EXERCISE
Which lines in the records below contain the word "enumerate"? Copy each one.

Dataset items:

------------------------------------------------------------------------

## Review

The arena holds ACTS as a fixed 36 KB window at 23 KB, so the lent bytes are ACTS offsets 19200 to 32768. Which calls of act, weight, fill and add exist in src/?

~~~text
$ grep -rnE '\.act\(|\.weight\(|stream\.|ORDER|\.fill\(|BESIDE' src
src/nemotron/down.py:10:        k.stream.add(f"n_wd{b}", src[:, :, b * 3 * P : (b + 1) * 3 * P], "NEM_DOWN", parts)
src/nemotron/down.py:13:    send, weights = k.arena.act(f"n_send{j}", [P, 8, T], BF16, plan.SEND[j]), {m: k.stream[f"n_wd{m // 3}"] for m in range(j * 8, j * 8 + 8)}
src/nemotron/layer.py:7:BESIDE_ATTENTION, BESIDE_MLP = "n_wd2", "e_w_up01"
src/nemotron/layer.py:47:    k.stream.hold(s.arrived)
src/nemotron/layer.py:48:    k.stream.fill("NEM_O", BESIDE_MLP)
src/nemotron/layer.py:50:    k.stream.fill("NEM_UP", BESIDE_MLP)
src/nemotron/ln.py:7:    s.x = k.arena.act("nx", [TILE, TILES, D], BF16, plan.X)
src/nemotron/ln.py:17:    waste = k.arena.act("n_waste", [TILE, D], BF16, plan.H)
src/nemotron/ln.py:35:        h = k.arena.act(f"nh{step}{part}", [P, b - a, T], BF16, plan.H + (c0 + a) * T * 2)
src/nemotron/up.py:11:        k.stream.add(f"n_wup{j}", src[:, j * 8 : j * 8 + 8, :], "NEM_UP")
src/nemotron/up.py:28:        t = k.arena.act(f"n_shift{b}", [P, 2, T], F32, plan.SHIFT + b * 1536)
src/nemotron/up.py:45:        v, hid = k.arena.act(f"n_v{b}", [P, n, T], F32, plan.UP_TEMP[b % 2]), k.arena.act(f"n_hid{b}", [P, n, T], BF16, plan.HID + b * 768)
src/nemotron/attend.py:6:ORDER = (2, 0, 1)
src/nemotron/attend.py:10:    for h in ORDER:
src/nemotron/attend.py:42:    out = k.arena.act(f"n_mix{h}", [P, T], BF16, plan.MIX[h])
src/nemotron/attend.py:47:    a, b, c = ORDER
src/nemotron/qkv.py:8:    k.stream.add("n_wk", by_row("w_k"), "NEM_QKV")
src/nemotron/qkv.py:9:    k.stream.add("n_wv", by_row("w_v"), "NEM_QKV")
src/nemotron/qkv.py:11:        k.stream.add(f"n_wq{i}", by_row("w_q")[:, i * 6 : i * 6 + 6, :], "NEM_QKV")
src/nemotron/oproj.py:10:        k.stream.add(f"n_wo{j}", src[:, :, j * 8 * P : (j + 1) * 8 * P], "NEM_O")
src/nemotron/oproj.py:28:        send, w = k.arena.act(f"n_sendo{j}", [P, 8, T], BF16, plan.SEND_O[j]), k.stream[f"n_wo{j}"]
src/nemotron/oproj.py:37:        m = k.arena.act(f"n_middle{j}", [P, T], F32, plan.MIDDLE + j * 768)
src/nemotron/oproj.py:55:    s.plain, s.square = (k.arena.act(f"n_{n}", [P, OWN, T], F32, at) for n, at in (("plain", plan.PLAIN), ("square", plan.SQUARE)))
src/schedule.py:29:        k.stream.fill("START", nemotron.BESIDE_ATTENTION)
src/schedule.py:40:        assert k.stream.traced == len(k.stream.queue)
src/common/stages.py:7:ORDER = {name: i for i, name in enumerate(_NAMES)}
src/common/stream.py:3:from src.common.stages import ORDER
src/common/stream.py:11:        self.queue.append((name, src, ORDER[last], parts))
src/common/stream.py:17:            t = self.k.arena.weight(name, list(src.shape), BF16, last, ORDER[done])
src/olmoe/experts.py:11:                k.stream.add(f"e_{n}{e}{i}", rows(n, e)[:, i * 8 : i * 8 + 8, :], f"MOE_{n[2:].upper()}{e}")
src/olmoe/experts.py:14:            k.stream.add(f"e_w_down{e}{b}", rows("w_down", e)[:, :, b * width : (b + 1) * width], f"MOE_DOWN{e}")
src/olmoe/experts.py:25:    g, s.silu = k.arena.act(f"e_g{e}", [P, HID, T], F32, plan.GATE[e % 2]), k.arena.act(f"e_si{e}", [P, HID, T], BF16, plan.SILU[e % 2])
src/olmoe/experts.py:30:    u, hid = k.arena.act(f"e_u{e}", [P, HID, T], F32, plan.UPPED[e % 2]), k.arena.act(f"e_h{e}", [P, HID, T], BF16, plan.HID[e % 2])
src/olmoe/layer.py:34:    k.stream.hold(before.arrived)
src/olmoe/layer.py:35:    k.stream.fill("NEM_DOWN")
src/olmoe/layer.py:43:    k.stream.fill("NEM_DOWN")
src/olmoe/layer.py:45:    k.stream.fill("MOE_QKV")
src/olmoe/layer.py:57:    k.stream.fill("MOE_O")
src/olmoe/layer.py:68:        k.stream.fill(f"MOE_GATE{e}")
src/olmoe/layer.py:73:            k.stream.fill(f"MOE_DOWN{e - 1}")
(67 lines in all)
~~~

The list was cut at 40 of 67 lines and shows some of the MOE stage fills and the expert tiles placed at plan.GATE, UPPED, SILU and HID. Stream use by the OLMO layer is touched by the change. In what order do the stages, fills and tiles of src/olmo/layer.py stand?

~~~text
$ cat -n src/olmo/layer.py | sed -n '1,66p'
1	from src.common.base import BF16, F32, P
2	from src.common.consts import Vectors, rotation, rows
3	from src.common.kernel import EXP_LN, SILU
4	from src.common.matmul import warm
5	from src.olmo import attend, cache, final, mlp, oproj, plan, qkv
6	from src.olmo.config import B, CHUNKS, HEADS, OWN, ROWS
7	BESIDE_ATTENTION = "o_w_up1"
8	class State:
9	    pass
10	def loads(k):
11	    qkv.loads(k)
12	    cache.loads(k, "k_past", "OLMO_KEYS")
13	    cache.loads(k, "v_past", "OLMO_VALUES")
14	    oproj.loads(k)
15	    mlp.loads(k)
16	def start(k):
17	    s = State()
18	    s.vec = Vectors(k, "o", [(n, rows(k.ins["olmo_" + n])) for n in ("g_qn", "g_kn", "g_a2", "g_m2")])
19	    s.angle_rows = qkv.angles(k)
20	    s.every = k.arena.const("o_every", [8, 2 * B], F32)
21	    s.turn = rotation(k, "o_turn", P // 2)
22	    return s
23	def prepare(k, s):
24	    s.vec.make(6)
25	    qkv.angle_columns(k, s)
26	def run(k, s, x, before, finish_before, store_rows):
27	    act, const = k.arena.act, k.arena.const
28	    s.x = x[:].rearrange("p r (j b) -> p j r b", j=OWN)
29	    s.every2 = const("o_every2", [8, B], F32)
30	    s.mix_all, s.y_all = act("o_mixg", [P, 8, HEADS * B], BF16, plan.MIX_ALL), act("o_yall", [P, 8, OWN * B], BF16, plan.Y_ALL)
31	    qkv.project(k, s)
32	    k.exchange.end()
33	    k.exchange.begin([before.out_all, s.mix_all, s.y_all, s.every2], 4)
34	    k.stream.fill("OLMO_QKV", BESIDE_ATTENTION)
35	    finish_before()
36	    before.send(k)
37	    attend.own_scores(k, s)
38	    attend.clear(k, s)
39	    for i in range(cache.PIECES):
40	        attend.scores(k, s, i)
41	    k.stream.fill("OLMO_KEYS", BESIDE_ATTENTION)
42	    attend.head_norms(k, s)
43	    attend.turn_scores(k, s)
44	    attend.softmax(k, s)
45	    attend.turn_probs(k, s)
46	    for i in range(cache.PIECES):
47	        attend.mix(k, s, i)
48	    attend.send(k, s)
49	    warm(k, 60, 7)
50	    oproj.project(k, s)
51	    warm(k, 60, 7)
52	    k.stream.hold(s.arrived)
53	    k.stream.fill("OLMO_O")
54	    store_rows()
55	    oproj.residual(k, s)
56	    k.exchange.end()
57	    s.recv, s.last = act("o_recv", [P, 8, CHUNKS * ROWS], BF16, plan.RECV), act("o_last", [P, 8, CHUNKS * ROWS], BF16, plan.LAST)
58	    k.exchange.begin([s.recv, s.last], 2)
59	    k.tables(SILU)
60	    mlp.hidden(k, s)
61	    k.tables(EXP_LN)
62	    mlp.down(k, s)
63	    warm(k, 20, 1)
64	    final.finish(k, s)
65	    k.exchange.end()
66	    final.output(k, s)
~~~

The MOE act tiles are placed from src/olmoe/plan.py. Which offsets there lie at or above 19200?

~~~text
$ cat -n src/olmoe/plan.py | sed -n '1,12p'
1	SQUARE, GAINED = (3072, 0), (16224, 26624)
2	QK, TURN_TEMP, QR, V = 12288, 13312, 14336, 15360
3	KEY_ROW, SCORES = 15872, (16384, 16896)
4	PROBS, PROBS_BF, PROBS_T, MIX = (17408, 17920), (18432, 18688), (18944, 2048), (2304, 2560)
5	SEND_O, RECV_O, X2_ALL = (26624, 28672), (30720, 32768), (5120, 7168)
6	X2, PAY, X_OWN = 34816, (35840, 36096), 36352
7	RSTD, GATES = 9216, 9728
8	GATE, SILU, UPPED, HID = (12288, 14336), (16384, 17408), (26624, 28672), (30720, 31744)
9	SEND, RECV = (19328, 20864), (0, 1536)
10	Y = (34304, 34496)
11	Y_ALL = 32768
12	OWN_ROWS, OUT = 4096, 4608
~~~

------------------------------------------------------------------------

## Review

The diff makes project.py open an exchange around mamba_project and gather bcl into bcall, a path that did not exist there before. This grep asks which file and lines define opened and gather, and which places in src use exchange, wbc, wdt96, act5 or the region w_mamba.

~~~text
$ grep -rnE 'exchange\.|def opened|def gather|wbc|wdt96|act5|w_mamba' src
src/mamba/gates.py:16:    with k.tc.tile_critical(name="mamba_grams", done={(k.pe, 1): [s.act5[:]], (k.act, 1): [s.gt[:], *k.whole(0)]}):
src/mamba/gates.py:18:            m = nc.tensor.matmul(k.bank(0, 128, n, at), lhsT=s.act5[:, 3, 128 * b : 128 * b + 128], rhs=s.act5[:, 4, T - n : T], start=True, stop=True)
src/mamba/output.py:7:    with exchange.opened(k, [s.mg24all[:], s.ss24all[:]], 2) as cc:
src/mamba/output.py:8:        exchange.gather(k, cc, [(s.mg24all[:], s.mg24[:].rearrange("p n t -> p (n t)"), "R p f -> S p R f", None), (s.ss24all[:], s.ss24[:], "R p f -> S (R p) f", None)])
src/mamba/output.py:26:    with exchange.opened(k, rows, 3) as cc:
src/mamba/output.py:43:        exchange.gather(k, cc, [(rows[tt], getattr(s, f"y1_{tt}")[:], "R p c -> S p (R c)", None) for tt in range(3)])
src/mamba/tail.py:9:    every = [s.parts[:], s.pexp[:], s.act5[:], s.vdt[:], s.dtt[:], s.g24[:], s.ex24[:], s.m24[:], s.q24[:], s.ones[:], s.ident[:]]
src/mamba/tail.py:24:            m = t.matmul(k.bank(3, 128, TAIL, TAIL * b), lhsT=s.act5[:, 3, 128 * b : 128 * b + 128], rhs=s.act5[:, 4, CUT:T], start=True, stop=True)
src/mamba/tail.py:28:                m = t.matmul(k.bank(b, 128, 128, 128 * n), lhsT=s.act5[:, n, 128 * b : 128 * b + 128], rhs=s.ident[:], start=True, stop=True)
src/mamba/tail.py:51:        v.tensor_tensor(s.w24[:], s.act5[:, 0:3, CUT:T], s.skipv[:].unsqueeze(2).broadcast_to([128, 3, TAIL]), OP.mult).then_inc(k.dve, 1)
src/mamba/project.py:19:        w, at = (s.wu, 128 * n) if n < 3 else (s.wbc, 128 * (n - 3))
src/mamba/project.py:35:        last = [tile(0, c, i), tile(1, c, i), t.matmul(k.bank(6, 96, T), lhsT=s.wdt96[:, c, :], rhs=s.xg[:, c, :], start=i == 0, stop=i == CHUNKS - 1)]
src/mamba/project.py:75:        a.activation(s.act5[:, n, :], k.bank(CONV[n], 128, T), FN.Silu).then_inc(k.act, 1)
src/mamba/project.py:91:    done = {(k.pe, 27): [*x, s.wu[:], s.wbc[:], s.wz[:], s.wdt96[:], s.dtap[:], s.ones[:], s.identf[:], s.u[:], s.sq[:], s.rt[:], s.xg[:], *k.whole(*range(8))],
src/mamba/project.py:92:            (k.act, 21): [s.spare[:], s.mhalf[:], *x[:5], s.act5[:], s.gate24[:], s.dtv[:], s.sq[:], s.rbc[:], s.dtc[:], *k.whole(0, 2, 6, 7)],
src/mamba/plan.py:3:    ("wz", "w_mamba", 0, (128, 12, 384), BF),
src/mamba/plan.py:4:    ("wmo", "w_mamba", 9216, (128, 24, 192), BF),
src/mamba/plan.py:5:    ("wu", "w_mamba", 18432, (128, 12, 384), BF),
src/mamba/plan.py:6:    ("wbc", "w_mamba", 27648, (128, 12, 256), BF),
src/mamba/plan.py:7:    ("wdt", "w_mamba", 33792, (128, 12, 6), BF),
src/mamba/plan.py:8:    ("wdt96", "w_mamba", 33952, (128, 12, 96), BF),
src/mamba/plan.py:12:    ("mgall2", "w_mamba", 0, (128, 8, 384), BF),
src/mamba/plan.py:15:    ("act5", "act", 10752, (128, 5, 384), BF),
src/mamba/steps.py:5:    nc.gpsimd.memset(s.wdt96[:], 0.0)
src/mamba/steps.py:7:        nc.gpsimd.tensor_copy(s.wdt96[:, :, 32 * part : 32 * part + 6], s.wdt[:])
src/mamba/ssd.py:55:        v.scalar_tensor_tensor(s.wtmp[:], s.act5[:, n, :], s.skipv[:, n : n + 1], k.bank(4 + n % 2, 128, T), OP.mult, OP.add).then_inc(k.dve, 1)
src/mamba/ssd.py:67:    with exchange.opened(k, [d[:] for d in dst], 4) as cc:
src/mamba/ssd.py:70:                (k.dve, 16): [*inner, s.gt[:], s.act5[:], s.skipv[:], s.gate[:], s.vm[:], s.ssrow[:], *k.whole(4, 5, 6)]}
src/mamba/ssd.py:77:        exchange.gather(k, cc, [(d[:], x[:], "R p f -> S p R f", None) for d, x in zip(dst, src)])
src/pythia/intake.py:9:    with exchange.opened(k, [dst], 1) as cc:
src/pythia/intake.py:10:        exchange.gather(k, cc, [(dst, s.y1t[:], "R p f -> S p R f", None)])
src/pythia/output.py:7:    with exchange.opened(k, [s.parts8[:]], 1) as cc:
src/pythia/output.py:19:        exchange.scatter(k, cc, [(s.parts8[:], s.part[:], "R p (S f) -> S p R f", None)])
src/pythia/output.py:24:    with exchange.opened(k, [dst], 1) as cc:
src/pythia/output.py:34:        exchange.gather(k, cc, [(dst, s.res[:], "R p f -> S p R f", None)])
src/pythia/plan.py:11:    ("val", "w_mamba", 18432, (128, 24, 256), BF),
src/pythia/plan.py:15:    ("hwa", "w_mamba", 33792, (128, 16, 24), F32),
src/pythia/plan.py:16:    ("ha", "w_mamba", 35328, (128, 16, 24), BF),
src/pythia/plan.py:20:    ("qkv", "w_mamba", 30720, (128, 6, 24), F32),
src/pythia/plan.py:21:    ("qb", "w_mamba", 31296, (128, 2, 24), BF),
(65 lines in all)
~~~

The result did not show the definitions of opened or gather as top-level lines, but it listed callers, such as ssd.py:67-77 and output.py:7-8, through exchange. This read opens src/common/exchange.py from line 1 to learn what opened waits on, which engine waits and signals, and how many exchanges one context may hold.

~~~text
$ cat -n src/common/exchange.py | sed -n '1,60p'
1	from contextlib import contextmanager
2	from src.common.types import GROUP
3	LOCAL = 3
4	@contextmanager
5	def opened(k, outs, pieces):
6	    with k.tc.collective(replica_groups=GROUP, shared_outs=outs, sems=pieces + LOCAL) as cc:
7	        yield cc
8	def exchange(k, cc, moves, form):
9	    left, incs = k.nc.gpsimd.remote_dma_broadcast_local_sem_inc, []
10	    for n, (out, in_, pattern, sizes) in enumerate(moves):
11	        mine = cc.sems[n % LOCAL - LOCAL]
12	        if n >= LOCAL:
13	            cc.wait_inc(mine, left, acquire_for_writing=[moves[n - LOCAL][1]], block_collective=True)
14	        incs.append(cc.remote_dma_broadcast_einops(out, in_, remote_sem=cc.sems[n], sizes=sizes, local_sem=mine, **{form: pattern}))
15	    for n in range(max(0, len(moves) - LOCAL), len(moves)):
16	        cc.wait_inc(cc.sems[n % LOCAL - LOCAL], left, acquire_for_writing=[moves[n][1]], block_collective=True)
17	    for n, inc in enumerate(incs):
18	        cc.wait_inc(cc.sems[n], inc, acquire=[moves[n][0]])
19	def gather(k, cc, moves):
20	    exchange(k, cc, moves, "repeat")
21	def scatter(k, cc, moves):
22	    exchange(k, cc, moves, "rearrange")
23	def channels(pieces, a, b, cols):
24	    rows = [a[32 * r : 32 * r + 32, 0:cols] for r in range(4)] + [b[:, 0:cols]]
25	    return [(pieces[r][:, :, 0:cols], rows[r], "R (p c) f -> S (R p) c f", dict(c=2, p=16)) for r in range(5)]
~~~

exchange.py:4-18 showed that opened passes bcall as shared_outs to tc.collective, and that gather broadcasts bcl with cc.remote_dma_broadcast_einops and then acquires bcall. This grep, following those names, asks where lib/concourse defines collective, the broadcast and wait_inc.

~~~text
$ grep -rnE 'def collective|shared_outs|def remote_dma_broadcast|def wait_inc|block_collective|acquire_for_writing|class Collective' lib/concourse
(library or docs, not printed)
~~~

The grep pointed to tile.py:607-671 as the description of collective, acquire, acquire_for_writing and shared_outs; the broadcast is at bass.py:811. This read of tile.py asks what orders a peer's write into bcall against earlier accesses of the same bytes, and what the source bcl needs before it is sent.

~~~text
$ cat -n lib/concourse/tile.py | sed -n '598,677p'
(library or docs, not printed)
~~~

------------------------------------------------------------------------

ANSWER SPACE
src/common/stages.py:7:ORDER = {name: i for i, name in enumerate(_NAMES)}
10	    for n, (out, in_, pattern, sizes) in enumerate(moves):
17	    for n, inc in enumerate(incs):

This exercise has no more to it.